> **Problem to solve**:
When you reach the line containing "7. Head loop" in the entries below, start writing out each line exactly, and stop after the line containing "a printed collision.".

/---

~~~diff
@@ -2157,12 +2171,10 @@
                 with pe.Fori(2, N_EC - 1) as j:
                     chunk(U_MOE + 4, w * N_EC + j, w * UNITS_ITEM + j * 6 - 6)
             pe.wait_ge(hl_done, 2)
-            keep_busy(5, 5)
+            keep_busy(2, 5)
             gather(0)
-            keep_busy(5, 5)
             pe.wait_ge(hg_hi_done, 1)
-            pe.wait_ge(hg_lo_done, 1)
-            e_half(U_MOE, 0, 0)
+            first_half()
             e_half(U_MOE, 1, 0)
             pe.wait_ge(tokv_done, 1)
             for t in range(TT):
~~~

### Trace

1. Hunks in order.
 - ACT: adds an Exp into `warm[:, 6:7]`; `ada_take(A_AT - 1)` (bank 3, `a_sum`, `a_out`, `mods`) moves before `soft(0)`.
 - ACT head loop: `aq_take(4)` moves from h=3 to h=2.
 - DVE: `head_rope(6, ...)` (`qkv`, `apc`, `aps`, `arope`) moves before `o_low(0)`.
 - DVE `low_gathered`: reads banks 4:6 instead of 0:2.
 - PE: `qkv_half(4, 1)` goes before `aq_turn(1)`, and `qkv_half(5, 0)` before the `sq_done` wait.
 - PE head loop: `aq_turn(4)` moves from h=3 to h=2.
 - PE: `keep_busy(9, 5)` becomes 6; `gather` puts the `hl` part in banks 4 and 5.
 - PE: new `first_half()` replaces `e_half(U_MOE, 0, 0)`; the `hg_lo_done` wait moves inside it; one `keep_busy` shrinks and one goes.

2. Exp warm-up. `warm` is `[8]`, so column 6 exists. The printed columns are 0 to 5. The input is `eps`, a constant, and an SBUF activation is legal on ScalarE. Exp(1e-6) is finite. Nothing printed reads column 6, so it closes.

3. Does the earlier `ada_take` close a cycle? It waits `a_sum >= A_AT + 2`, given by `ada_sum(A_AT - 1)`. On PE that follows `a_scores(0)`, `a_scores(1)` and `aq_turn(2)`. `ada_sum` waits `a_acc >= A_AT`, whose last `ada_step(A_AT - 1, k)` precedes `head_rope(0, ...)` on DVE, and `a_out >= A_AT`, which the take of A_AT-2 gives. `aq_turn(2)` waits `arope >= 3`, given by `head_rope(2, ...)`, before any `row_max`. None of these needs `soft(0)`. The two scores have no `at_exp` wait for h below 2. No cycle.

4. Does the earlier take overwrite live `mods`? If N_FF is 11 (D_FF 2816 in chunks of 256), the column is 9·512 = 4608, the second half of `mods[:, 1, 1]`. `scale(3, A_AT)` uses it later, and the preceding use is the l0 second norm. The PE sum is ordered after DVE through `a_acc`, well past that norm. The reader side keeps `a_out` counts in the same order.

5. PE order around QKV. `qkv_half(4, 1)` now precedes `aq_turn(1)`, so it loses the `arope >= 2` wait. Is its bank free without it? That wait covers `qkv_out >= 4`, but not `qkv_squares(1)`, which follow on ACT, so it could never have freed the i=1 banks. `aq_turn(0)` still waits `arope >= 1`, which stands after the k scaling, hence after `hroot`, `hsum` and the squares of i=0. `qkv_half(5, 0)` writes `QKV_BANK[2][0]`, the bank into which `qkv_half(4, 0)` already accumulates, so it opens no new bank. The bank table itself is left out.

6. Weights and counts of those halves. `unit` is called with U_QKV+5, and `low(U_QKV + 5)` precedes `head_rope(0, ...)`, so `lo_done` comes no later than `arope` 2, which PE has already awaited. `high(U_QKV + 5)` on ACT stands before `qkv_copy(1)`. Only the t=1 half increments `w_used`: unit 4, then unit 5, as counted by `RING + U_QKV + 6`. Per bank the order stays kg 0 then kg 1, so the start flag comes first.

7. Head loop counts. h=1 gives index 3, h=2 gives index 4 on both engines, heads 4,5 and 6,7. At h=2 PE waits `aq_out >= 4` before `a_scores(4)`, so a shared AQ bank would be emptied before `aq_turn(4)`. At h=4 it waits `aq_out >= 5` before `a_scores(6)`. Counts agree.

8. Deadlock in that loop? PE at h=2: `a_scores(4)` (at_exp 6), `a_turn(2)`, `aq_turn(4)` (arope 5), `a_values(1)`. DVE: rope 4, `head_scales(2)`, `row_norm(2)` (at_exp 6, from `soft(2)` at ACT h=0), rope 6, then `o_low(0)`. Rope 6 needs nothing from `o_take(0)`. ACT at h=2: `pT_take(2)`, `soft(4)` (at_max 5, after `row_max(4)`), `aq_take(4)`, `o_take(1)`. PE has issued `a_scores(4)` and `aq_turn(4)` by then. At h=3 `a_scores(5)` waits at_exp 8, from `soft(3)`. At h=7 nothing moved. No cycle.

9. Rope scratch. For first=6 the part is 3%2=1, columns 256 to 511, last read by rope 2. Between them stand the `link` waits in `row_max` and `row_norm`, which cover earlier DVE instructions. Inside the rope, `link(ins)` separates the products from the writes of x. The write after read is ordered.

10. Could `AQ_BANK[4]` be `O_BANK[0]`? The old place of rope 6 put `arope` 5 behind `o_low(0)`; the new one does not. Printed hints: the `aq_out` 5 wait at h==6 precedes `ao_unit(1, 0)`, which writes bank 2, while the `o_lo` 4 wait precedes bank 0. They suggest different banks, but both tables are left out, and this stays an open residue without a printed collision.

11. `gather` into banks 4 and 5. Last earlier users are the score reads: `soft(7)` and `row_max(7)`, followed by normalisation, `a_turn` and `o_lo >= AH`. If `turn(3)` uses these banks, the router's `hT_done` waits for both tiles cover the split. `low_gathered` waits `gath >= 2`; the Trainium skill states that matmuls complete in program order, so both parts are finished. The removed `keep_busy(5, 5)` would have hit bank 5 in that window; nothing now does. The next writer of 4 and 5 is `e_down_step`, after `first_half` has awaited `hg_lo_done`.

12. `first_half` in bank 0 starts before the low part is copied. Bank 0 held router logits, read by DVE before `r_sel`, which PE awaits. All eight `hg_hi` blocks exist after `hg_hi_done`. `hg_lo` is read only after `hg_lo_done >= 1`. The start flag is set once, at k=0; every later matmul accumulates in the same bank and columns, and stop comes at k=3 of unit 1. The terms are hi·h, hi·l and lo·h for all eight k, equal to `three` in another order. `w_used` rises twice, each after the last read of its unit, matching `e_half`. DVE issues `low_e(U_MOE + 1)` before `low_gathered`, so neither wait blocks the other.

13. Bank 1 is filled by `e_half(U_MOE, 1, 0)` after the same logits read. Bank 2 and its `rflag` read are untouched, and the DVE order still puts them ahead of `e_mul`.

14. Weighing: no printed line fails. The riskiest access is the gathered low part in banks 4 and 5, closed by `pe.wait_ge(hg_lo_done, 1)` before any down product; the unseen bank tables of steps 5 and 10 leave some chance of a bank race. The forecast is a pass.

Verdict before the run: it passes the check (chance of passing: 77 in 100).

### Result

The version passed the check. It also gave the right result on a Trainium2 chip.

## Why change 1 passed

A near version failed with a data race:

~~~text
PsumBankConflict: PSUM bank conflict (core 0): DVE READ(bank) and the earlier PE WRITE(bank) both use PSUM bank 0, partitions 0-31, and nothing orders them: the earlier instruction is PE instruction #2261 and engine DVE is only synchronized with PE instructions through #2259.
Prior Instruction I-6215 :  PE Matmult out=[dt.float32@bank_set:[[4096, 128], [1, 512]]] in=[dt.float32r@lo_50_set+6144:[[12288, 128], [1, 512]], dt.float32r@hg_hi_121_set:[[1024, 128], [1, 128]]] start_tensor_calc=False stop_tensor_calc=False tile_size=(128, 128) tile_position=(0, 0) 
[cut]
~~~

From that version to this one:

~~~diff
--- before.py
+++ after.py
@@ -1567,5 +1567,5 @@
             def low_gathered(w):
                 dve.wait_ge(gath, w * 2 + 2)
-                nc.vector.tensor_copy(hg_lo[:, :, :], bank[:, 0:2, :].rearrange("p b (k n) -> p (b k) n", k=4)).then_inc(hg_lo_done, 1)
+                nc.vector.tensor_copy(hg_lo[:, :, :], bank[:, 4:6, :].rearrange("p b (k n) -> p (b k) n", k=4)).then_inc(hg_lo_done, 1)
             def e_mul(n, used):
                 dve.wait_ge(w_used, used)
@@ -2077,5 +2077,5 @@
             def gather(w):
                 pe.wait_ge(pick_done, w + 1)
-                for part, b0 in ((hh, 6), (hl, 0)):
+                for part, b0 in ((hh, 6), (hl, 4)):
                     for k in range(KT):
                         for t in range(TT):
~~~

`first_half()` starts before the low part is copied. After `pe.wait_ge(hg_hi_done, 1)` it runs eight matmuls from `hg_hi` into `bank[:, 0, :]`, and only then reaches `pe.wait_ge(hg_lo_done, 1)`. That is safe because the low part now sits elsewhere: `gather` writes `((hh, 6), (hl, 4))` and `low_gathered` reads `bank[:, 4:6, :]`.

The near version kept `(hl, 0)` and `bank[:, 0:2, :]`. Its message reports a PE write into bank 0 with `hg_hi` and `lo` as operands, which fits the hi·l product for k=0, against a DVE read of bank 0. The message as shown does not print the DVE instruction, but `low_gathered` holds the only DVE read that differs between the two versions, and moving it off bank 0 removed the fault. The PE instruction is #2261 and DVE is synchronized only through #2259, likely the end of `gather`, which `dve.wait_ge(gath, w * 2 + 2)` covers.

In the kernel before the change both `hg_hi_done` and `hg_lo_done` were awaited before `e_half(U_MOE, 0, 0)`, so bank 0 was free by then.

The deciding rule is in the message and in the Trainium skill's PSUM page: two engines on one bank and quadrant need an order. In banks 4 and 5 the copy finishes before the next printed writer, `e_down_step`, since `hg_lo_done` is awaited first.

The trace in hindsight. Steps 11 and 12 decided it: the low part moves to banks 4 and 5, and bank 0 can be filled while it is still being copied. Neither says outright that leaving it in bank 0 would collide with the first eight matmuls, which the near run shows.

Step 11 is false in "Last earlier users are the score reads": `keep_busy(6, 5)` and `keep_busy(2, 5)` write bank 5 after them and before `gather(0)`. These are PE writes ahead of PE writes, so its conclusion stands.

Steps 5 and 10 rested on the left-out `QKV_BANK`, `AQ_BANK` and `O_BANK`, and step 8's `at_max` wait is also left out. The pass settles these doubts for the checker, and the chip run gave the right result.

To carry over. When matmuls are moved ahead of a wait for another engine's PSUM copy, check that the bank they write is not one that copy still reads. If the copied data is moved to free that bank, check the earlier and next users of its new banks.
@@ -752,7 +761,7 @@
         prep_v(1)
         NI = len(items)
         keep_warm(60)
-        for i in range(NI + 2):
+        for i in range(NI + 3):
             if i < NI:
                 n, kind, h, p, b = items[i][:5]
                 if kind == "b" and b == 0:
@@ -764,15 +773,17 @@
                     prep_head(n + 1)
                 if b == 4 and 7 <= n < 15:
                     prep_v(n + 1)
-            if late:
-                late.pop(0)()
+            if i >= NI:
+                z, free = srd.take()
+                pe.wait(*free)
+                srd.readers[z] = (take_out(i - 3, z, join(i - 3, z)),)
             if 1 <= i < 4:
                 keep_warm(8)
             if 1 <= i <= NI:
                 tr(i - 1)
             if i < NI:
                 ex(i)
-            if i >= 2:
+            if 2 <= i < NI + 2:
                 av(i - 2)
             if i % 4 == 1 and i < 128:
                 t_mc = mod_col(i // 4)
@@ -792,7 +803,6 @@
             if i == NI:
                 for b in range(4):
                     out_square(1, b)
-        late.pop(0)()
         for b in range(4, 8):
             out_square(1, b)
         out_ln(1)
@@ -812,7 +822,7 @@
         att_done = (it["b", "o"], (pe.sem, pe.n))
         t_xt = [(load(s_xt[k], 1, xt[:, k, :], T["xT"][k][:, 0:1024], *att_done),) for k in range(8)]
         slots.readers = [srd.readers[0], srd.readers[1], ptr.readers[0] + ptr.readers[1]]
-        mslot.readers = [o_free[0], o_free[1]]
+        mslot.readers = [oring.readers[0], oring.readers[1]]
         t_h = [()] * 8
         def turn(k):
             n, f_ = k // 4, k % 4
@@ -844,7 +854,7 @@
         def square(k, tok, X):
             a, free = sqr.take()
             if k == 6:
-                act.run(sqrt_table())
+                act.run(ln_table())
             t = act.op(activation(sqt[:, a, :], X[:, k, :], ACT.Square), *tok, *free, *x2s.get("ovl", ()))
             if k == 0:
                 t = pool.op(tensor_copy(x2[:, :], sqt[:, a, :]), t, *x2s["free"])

\---

> **Solution for this problem**:
7. Head loop counts. h=1 gives index 3, h=2 gives index 4 on both engines, heads 4,5 and 6,7. At h=2 PE waits `aq_out >= 4` before `a_scores(4)`, so a shared AQ bank would be emptied before `aq_turn(4)`. At h=4 it waits `aq_out >= 5` before `a_scores(6)`. Counts agree.

8. Deadlock in that loop? PE at h=2: `a_scores(4)` (at_exp 6), `a_turn(2)`, `aq_turn(4)` (arope 5), `a_values(1)`. DVE: rope 4, `head_scales(2)`, `row_norm(2)` (at_exp 6, from `soft(2)` at ACT h=0), rope 6, then `o_low(0)`. Rope 6 needs nothing from `o_take(0)`. ACT at h=2: `pT_take(2)`, `soft(4)` (at_max 5, after `row_max(4)`), `aq_take(4)`, `o_take(1)`. PE has issued `a_scores(4)` and `aq_turn(4)` by then. At h=3 `a_scores(5)` waits at_exp 8, from `soft(3)`. At h=7 nothing moved. No cycle.

9. Rope scratch. For first=6 the part is 3%2=1, columns 256 to 511, last read by rope 2. Between them stand the `link` waits in `row_max` and `row_norm`, which cover earlier DVE instructions. Inside the rope, `link(ins)` separates the products from the writes of x. The write after read is ordered.

10. Could `AQ_BANK[4]` be `O_BANK[0]`? The old place of rope 6 put `arope` 5 behind `o_low(0)`; the new one does not. Printed hints: the `aq_out` 5 wait at h==6 precedes `ao_unit(1, 0)`, which writes bank 2, while the `o_lo` 4 wait precedes bank 0. They suggest different banks, but both tables are left out, and this stays an open residue without a printed collision.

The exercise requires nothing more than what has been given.